[Records shown — start]
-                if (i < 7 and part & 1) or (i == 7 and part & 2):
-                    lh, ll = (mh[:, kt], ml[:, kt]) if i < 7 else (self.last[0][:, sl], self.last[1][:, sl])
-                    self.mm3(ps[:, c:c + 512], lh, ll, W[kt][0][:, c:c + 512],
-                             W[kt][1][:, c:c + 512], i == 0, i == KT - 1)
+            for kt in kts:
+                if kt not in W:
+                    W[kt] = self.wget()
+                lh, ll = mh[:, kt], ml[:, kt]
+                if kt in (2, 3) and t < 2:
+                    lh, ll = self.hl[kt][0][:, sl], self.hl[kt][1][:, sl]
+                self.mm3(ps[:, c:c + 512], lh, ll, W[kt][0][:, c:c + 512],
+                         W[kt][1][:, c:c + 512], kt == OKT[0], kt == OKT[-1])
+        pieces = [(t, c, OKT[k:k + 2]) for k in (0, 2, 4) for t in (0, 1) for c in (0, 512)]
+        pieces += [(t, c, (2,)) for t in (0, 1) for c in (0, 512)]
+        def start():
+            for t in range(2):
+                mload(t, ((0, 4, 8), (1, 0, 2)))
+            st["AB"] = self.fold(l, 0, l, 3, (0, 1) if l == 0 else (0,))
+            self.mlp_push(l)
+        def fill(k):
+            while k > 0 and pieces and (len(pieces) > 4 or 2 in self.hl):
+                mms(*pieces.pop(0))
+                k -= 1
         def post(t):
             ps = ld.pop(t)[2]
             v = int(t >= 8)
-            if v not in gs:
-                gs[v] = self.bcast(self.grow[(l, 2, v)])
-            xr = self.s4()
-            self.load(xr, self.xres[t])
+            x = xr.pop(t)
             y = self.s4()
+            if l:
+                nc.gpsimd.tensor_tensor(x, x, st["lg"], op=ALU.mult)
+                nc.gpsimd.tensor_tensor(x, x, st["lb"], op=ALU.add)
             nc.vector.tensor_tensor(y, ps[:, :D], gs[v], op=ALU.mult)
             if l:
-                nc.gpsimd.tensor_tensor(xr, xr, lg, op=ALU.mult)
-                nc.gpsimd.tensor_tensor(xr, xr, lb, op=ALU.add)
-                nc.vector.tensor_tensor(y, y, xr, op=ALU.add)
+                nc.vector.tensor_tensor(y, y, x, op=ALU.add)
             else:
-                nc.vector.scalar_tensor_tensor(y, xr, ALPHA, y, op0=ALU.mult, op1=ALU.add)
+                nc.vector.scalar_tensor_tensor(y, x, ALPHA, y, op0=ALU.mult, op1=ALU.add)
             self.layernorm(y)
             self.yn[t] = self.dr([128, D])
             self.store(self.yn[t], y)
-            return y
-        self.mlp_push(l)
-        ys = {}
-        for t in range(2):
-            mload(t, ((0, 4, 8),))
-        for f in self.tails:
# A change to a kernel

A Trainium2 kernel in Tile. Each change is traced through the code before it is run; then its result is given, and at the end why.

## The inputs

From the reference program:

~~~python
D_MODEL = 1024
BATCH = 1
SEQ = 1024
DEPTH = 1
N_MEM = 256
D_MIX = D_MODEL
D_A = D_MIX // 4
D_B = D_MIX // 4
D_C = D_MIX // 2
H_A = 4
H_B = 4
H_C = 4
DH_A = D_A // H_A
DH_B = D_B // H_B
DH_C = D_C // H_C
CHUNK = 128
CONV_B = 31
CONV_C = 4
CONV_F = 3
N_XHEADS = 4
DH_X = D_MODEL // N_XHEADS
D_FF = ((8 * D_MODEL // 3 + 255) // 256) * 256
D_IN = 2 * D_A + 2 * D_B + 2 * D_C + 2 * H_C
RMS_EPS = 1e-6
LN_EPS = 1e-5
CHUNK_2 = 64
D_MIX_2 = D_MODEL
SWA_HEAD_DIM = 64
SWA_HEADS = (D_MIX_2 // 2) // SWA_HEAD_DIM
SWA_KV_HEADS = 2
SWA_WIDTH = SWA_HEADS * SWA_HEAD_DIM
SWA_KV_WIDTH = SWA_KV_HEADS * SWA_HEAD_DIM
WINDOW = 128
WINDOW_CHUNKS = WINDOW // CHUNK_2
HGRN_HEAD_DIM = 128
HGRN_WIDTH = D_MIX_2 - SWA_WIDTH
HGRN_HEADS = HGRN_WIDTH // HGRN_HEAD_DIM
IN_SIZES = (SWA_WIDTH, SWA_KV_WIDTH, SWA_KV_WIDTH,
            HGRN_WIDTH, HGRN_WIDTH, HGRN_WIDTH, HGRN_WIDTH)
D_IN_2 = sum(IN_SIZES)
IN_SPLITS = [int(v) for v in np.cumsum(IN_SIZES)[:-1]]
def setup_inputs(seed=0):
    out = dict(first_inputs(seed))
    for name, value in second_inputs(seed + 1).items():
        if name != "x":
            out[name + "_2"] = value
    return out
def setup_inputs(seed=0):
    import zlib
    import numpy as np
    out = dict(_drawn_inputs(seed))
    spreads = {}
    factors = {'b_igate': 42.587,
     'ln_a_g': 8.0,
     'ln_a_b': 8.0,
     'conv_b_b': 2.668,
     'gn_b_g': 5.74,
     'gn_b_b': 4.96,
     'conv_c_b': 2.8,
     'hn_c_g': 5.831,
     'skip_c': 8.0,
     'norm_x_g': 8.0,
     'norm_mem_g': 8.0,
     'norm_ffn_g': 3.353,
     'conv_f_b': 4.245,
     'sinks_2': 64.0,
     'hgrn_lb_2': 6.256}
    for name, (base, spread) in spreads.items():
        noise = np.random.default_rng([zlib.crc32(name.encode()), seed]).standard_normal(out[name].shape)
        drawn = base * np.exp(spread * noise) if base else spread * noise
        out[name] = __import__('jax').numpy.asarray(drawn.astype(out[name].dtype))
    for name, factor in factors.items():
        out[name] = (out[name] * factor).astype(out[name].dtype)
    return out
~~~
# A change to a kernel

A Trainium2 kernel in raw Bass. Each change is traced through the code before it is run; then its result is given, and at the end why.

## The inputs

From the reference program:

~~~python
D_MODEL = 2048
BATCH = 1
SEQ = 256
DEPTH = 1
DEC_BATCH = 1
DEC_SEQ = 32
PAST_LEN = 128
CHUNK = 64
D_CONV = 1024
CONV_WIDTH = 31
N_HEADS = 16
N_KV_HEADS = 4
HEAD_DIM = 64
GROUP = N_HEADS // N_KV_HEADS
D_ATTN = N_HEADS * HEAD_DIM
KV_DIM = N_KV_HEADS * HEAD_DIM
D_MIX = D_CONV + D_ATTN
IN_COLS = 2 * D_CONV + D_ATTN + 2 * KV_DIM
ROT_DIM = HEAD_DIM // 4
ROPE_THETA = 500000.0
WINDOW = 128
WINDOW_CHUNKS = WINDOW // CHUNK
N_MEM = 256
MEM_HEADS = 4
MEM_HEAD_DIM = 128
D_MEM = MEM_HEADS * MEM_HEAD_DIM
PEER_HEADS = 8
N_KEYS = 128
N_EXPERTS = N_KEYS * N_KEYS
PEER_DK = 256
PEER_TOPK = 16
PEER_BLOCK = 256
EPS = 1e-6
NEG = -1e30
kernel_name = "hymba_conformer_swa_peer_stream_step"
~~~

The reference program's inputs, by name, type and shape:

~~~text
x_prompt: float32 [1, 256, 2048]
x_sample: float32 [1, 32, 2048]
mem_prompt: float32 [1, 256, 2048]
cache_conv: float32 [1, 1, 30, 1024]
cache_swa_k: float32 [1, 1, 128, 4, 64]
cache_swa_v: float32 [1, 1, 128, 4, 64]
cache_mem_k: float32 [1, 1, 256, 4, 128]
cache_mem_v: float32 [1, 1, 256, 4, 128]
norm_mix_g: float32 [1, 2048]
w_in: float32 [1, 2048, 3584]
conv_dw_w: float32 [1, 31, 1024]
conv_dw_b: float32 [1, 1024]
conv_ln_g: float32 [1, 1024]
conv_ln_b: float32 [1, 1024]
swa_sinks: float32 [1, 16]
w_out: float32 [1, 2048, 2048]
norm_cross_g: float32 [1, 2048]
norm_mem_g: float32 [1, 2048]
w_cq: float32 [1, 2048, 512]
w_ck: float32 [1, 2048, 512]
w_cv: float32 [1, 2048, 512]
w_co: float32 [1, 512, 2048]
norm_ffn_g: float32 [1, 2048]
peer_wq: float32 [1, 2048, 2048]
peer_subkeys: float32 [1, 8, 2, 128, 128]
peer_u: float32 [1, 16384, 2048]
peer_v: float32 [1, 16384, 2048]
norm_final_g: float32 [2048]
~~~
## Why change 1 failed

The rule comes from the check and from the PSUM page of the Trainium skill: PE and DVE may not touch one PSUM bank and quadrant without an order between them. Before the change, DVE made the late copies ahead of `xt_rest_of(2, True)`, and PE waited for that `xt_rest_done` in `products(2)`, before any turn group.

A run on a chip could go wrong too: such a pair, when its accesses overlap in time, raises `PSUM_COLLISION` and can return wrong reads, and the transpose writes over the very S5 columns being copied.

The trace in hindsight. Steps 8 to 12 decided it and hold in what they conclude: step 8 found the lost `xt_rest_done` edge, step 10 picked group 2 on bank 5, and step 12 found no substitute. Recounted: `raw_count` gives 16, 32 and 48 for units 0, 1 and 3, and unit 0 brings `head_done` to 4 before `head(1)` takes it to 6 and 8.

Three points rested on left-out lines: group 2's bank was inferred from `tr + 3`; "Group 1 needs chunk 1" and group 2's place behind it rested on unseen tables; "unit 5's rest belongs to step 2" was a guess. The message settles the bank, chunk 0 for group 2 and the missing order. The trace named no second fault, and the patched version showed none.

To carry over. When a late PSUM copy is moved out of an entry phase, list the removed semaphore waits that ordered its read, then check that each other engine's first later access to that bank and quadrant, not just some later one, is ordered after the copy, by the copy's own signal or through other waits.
[Records shown — finish]
● Activity: Search the records for the string "return" and report each line that has it.

● The completed task:
-            return y
    return out
    return out
A run on a chip could go wrong too: such a pair, when its accesses overlap in time, raises `PSUM_COLLISION` and can return wrong reads, and the transpose writes over the very S5 columns being copied.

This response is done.